#### ENTRIES SUPPLIED
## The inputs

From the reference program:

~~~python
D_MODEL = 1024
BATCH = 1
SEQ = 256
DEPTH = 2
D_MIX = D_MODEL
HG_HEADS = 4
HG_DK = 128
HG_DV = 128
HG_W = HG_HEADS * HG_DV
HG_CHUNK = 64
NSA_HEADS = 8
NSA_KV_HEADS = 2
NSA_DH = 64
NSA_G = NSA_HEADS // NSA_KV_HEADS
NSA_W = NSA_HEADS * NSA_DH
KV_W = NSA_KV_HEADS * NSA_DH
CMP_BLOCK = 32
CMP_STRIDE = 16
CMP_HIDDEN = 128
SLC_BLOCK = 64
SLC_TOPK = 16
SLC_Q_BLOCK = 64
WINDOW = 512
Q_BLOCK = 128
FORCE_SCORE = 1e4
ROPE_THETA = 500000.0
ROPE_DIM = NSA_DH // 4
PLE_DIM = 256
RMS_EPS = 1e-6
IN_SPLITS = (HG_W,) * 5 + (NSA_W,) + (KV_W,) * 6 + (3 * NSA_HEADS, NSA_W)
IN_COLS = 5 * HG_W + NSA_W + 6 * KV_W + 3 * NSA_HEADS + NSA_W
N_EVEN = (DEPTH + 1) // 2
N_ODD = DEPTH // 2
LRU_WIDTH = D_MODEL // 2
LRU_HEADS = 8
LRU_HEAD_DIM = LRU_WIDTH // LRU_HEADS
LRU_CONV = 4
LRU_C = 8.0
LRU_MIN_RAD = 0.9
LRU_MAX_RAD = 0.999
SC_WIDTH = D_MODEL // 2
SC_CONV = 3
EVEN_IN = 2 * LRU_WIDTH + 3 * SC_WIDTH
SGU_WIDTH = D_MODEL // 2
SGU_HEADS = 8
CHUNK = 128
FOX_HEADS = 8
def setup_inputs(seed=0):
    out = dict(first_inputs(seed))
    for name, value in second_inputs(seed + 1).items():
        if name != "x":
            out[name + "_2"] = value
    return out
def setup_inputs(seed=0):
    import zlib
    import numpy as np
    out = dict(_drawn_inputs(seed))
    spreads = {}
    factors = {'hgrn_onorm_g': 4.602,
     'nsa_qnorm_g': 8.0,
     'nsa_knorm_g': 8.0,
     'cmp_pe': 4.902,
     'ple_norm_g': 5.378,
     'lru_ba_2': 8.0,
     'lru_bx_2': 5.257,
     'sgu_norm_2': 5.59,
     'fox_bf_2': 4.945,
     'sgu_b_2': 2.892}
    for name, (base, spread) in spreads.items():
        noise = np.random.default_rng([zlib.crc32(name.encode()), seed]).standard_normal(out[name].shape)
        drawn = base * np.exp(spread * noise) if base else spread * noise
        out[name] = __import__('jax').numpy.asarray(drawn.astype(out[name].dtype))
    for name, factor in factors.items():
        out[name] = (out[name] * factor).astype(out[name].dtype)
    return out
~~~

#### ACTIVITY
All lines of the entries containing the string "value" must be shown in full.

#### EXERCISE RESULT
    for name, value in second_inputs(seed + 1).items():
            out[name + "_2"] = value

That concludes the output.